> [AIM OF THE TASK]: The reply should consist of the entire listing, word for word.

> [RECORDS TO USE]:
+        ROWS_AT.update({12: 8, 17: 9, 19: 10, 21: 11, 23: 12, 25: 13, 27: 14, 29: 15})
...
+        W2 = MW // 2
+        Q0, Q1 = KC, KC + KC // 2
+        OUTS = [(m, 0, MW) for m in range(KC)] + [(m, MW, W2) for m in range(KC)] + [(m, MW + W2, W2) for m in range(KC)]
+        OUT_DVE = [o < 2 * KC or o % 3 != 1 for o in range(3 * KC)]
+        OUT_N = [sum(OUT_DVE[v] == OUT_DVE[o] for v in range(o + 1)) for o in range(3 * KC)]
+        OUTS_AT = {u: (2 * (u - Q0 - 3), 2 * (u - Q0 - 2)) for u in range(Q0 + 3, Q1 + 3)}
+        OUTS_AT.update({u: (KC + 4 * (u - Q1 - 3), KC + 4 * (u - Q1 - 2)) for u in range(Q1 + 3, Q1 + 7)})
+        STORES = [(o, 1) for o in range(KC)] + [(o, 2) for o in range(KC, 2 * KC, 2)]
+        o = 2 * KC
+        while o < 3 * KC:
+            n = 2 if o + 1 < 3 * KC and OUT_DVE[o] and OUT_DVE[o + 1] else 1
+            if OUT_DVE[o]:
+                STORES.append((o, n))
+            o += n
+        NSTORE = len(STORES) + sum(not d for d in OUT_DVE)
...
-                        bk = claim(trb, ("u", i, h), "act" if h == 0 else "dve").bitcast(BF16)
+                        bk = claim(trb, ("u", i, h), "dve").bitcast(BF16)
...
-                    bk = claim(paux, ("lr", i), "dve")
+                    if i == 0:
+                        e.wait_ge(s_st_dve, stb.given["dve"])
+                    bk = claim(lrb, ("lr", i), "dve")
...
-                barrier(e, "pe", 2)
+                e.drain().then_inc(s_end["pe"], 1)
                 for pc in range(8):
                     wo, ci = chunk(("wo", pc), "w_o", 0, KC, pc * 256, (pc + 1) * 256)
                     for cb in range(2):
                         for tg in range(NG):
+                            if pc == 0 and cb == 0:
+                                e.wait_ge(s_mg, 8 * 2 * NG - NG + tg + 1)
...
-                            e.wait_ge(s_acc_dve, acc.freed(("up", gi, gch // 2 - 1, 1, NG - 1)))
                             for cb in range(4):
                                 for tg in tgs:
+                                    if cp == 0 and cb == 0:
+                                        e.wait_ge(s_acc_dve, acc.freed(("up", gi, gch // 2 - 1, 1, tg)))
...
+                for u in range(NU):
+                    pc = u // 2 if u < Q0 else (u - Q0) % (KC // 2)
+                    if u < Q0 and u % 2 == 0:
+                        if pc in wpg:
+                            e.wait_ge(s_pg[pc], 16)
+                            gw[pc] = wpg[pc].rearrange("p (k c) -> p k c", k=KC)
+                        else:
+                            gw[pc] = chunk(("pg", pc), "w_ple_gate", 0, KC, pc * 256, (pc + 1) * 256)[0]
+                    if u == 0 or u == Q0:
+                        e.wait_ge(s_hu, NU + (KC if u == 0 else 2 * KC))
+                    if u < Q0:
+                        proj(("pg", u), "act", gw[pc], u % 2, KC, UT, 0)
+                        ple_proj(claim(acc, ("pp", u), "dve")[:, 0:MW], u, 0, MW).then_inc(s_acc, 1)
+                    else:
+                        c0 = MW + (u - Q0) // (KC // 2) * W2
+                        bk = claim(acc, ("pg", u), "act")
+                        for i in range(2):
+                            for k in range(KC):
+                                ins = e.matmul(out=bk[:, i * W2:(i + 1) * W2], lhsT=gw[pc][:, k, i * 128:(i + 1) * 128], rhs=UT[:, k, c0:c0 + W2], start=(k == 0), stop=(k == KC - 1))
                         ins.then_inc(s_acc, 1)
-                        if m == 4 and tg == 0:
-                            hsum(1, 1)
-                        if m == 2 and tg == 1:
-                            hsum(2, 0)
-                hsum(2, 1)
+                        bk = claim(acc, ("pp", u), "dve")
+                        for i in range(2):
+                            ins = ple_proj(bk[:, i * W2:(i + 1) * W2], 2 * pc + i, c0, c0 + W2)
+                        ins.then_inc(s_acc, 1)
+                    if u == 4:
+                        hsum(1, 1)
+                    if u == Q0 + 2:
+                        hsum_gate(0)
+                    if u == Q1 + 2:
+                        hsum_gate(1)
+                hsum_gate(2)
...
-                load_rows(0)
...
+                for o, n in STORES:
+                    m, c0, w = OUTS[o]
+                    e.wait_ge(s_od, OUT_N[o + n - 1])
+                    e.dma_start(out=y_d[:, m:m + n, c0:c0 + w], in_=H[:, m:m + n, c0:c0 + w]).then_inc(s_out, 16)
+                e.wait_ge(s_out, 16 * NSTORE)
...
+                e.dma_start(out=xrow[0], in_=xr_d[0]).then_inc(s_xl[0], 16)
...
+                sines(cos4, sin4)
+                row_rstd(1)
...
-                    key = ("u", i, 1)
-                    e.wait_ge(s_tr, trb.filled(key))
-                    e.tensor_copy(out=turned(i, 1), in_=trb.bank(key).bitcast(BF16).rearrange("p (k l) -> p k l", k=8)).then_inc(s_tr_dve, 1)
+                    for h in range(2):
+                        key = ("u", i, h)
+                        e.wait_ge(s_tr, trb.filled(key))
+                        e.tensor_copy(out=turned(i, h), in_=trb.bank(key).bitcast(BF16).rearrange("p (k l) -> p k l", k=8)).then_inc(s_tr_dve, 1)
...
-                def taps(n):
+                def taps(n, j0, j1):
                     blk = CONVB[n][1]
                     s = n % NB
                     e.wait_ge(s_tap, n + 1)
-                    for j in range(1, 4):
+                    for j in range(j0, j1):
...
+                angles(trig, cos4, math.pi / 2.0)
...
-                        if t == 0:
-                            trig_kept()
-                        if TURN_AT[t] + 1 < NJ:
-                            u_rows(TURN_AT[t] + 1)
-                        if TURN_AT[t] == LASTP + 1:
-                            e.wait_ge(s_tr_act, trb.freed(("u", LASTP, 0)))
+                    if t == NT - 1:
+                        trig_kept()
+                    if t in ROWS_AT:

> [RESPONSE]:
+        ROWS_AT.update({12: 8, 17: 9, 19: 10, 21: 11, 23: 12, 25: 13, 27: 14, 29: 15})
...
+        W2 = MW // 2
+        Q0, Q1 = KC, KC + KC // 2
+        OUTS = [(m, 0, MW) for m in range(KC)] + [(m, MW, W2) for m in range(KC)] + [(m, MW + W2, W2) for m in range(KC)]
+        OUT_DVE = [o < 2 * KC or o % 3 != 1 for o in range(3 * KC)]
+        OUT_N = [sum(OUT_DVE[v] == OUT_DVE[o] for v in range(o + 1)) for o in range(3 * KC)]
+        OUTS_AT = {u: (2 * (u - Q0 - 3), 2 * (u - Q0 - 2)) for u in range(Q0 + 3, Q1 + 3)}
+        OUTS_AT.update({u: (KC + 4 * (u - Q1 - 3), KC + 4 * (u - Q1 - 2)) for u in range(Q1 + 3, Q1 + 7)})
+        STORES = [(o, 1) for o in range(KC)] + [(o, 2) for o in range(KC, 2 * KC, 2)]
+        o = 2 * KC
+        while o < 3 * KC:
+            n = 2 if o + 1 < 3 * KC and OUT_DVE[o] and OUT_DVE[o + 1] else 1
+            if OUT_DVE[o]:
+                STORES.append((o, n))
+            o += n
+        NSTORE = len(STORES) + sum(not d for d in OUT_DVE)
...
-                        bk = claim(trb, ("u", i, h), "act" if h == 0 else "dve").bitcast(BF16)
+                        bk = claim(trb, ("u", i, h), "dve").bitcast(BF16)
...
-                    bk = claim(paux, ("lr", i), "dve")
+                    if i == 0:
+                        e.wait_ge(s_st_dve, stb.given["dve"])
+                    bk = claim(lrb, ("lr", i), "dve")
...
-                barrier(e, "pe", 2)
+                e.drain().then_inc(s_end["pe"], 1)
                 for pc in range(8):
                     wo, ci = chunk(("wo", pc), "w_o", 0, KC, pc * 256, (pc + 1) * 256)
                     for cb in range(2):
                         for tg in range(NG):
+                            if pc == 0 and cb == 0:
+                                e.wait_ge(s_mg, 8 * 2 * NG - NG + tg + 1)
...
-                            e.wait_ge(s_acc_dve, acc.freed(("up", gi, gch // 2 - 1, 1, NG - 1)))
                             for cb in range(4):
                                 for tg in tgs:
+                                    if cp == 0 and cb == 0:
+                                        e.wait_ge(s_acc_dve, acc.freed(("up", gi, gch // 2 - 1, 1, tg)))
...
+                for u in range(NU):
+                    pc = u // 2 if u < Q0 else (u - Q0) % (KC // 2)
+                    if u < Q0 and u % 2 == 0:
+                        if pc in wpg:
+                            e.wait_ge(s_pg[pc], 16)
+                            gw[pc] = wpg[pc].rearrange("p (k c) -> p k c", k=KC)
+                        else:
+                            gw[pc] = chunk(("pg", pc), "w_ple_gate", 0, KC, pc * 256, (pc + 1) * 256)[0]
+                    if u == 0 or u == Q0:
+                        e.wait_ge(s_hu, NU + (KC if u == 0 else 2 * KC))
+                    if u < Q0:
+                        proj(("pg", u), "act", gw[pc], u % 2, KC, UT, 0)
+                        ple_proj(claim(acc, ("pp", u), "dve")[:, 0:MW], u, 0, MW).then_inc(s_acc, 1)
+                    else:
+                        c0 = MW + (u - Q0) // (KC // 2) * W2
+                        bk = claim(acc, ("pg", u), "act")
+                        for i in range(2):
+                            for k in range(KC):
+                                ins = e.matmul(out=bk[:, i * W2:(i + 1) * W2], lhsT=gw[pc][:, k, i * 128:(i + 1) * 128], rhs=UT[:, k, c0:c0 + W2], start=(k == 0), stop=(k == KC - 1))
                         ins.then_inc(s_acc, 1)
-                        if m == 4 and tg == 0:
-                            hsum(1, 1)
-                        if m == 2 and tg == 1:
-                            hsum(2, 0)
-                hsum(2, 1)
+                        bk = claim(acc, ("pp", u), "dve")
+                        for i in range(2):
+                            ins = ple_proj(bk[:, i * W2:(i + 1) * W2], 2 * pc + i, c0, c0 + W2)
+                        ins.then_inc(s_acc, 1)
+                    if u == 4:
+                        hsum(1, 1)
+                    if u == Q0 + 2:
+                        hsum_gate(0)
+                    if u == Q1 + 2:
+                        hsum_gate(1)
+                hsum_gate(2)
...
-                load_rows(0)
...
+                for o, n in STORES:
+                    m, c0, w = OUTS[o]
+                    e.wait_ge(s_od, OUT_N[o + n - 1])
+                    e.dma_start(out=y_d[:, m:m + n, c0:c0 + w], in_=H[:, m:m + n, c0:c0 + w]).then_inc(s_out, 16)
+                e.wait_ge(s_out, 16 * NSTORE)
...
+                e.dma_start(out=xrow[0], in_=xr_d[0]).then_inc(s_xl[0], 16)
...
+                sines(cos4, sin4)
+                row_rstd(1)
...
-                    key = ("u", i, 1)
-                    e.wait_ge(s_tr, trb.filled(key))
-                    e.tensor_copy(out=turned(i, 1), in_=trb.bank(key).bitcast(BF16).rearrange("p (k l) -> p k l", k=8)).then_inc(s_tr_dve, 1)
+                    for h in range(2):
+                        key = ("u", i, h)
+                        e.wait_ge(s_tr, trb.filled(key))
+                        e.tensor_copy(out=turned(i, h), in_=trb.bank(key).bitcast(BF16).rearrange("p (k l) -> p k l", k=8)).then_inc(s_tr_dve, 1)
...
-                def taps(n):
+                def taps(n, j0, j1):
                     blk = CONVB[n][1]
                     s = n % NB
                     e.wait_ge(s_tap, n + 1)
-                    for j in range(1, 4):
+                    for j in range(j0, j1):
...
+                angles(trig, cos4, math.pi / 2.0)
...
-                        if t == 0:
-                            trig_kept()
-                        if TURN_AT[t] + 1 < NJ:
-                            u_rows(TURN_AT[t] + 1)
-                        if TURN_AT[t] == LASTP + 1:
-                            e.wait_ge(s_tr_act, trb.freed(("u", LASTP, 0)))
+                    if t == NT - 1:
+                        trig_kept()
+                    if t in ROWS_AT:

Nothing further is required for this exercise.